= Exercise directions =
Only the lines below from the one containing "- about 13 us" to the one containing "## Afterwards" should be repeated, both included and unchanged.

(Source material)

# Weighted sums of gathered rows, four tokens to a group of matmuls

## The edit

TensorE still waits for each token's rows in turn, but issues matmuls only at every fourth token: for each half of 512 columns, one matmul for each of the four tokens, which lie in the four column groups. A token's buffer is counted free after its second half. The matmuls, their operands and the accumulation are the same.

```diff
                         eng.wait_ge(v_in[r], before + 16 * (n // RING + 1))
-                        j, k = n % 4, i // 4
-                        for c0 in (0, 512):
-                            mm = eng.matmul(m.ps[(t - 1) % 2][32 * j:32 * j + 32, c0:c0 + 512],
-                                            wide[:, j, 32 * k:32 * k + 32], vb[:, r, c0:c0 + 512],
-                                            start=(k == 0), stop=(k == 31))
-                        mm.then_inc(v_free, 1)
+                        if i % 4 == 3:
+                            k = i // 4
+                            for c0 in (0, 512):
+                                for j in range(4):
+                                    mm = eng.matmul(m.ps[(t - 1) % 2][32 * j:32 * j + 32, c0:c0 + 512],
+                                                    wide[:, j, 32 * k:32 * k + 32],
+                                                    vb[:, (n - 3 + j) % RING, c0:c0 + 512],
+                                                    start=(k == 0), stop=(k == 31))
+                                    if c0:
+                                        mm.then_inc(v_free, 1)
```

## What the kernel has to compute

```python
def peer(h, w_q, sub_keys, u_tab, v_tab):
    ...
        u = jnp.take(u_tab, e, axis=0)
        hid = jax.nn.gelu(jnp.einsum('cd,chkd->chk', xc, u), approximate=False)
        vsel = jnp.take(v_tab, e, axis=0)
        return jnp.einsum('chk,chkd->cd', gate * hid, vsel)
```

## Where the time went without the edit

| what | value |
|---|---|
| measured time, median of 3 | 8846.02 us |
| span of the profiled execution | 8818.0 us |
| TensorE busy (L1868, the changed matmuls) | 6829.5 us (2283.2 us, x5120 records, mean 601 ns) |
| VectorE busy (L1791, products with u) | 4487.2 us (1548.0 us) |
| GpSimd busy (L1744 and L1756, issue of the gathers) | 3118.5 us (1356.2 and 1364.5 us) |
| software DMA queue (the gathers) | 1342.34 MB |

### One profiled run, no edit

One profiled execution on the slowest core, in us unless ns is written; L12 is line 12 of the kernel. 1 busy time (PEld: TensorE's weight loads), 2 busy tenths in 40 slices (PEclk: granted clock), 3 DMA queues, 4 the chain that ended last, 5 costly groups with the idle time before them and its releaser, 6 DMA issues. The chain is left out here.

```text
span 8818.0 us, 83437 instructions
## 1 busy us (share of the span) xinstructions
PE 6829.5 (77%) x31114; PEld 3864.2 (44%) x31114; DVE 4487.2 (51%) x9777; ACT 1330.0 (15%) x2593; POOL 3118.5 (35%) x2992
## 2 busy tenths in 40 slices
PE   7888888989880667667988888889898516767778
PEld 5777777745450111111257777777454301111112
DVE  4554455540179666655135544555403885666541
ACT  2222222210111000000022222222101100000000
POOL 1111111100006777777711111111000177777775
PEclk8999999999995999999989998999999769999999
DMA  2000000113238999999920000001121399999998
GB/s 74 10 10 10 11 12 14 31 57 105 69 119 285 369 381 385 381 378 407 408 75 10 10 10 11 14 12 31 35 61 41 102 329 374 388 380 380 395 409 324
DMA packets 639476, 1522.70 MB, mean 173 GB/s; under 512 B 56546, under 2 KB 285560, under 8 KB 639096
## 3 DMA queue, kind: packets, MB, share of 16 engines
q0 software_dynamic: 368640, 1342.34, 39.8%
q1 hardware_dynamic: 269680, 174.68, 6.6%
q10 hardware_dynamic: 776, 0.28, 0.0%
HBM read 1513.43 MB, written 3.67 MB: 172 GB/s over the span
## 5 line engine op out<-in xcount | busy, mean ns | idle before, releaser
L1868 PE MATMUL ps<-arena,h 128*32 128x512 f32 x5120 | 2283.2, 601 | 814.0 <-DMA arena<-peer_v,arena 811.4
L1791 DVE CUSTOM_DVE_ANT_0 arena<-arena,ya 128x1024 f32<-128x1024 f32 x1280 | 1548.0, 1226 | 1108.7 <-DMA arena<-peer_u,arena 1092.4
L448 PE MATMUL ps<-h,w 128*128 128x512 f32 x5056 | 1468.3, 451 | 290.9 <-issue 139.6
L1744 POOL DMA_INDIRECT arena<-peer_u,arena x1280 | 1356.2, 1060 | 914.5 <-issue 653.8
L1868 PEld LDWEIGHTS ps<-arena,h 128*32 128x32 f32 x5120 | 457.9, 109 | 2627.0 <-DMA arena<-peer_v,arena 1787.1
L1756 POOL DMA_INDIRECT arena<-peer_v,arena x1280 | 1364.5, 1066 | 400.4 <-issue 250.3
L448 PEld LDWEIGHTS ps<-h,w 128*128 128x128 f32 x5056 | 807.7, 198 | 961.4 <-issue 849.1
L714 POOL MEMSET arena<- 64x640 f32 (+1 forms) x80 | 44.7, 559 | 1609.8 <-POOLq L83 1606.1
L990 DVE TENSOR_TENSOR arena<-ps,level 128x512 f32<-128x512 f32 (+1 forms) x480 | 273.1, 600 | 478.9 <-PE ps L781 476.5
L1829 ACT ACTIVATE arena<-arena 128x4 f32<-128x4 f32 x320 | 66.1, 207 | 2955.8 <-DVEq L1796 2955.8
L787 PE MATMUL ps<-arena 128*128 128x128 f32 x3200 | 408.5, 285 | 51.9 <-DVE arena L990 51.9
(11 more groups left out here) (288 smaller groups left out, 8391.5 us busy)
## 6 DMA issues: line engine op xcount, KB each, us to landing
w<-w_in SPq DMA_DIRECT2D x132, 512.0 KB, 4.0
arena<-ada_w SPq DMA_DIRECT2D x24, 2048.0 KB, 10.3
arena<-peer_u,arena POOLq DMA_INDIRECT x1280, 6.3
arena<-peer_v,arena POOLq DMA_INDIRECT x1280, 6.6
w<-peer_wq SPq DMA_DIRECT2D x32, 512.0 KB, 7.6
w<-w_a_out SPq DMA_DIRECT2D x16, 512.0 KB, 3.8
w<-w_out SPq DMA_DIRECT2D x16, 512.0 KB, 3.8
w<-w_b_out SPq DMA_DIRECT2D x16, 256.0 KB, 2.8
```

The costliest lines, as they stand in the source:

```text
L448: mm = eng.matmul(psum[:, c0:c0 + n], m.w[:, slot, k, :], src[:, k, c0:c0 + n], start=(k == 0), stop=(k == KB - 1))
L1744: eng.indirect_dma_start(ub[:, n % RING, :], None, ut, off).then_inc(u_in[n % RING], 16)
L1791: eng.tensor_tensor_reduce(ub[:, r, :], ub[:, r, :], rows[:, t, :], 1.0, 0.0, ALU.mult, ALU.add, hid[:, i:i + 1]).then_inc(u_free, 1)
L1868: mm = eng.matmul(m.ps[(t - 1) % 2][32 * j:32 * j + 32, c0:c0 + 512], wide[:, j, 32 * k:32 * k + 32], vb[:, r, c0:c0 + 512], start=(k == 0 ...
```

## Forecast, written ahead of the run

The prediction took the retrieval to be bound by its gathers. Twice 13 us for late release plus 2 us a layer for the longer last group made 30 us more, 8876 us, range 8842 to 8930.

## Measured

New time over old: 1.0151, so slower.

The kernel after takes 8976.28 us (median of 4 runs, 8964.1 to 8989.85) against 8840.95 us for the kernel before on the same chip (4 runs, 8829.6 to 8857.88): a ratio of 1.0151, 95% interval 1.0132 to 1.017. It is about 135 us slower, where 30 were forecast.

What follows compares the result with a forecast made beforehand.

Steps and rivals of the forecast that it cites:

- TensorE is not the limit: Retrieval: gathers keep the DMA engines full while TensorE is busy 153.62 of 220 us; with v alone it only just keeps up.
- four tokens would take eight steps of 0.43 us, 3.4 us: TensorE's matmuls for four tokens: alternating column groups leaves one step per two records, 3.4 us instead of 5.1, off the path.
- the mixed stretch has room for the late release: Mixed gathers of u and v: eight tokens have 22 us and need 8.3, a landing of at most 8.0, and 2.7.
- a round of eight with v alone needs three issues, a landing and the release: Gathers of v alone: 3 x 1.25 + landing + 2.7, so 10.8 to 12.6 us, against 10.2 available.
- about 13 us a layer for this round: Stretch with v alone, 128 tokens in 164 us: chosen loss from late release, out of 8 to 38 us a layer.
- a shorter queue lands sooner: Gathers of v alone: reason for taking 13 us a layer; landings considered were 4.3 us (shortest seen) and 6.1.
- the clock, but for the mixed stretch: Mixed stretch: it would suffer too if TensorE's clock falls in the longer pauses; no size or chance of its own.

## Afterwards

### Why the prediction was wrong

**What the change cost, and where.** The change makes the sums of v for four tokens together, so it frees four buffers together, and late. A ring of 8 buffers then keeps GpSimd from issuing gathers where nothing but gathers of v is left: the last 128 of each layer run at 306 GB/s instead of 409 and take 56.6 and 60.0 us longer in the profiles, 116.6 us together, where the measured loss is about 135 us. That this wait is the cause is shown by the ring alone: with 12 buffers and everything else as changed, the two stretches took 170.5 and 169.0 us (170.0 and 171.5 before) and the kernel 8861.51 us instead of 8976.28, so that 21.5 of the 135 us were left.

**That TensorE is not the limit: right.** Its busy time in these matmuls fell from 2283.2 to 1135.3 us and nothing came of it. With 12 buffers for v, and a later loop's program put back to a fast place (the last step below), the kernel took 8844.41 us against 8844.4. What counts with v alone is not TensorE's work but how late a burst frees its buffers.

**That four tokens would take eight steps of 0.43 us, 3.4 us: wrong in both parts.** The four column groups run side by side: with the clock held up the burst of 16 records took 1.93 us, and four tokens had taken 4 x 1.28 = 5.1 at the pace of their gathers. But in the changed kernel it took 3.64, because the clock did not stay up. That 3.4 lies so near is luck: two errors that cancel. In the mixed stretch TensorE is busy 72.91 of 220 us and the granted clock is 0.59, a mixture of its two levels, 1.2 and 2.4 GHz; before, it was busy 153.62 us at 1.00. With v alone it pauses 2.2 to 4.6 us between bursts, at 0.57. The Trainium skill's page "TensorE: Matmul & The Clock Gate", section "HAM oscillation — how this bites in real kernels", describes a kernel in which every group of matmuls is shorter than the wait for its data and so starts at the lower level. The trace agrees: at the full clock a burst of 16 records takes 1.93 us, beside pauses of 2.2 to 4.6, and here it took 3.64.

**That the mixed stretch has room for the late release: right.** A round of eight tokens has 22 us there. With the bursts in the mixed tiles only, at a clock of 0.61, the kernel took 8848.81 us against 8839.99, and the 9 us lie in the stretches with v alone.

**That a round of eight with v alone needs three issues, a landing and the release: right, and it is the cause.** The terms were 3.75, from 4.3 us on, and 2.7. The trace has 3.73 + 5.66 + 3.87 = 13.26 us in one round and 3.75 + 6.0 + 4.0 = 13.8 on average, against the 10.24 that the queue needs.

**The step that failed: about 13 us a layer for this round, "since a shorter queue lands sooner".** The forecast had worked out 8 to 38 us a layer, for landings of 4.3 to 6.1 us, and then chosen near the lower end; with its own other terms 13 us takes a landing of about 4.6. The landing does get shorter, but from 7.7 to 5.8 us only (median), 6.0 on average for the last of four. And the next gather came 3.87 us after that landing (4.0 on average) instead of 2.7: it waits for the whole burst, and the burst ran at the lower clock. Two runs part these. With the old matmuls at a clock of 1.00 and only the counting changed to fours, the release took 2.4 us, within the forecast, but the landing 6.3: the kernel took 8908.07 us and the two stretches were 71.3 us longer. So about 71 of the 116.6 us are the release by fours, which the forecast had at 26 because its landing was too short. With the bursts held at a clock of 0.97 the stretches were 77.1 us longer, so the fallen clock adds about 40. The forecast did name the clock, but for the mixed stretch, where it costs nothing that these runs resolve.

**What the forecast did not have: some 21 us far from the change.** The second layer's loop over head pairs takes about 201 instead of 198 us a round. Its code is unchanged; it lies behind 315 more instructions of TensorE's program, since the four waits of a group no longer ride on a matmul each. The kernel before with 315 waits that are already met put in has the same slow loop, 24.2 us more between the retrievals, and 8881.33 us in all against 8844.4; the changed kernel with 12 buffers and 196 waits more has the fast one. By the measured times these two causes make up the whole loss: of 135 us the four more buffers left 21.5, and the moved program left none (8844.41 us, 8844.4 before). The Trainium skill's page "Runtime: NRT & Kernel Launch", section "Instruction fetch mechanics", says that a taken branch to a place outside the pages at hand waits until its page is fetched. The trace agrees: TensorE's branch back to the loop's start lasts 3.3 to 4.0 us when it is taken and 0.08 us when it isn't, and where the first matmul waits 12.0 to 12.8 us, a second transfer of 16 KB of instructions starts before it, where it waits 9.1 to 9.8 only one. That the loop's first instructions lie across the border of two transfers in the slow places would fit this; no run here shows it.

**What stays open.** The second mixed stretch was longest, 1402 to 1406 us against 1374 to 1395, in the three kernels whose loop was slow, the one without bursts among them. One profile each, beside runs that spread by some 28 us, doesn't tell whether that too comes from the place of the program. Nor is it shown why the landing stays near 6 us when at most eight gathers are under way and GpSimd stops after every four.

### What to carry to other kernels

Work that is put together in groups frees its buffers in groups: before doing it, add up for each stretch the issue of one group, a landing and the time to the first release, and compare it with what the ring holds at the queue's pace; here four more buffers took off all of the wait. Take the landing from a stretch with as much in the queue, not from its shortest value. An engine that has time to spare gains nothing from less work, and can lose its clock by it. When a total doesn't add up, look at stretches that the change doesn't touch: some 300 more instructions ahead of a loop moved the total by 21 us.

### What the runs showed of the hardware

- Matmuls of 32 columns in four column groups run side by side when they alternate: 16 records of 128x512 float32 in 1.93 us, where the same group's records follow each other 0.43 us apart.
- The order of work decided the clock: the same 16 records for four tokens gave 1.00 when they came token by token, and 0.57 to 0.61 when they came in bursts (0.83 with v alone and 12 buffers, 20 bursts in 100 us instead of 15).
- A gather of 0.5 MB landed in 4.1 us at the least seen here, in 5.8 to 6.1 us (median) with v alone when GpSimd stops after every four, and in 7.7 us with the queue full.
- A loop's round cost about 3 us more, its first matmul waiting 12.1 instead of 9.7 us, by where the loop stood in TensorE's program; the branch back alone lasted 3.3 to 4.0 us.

(End Source material)

= Final answer =
- about 13 us a layer for this round: Stretch with v alone, 128 tokens in 164 us: chosen loss from late release, out of 8 to 38 us a layer.
- a shorter queue lands sooner: Gathers of v alone: reason for taking 13 us a layer; landings considered were 4.3 us (shortest seen) and 6.1.
- the clock, but for the mixed stretch: Mixed stretch: it would suffer too if TensorE's clock falls in the longer pauses; no size or chance of its own.

## Afterwards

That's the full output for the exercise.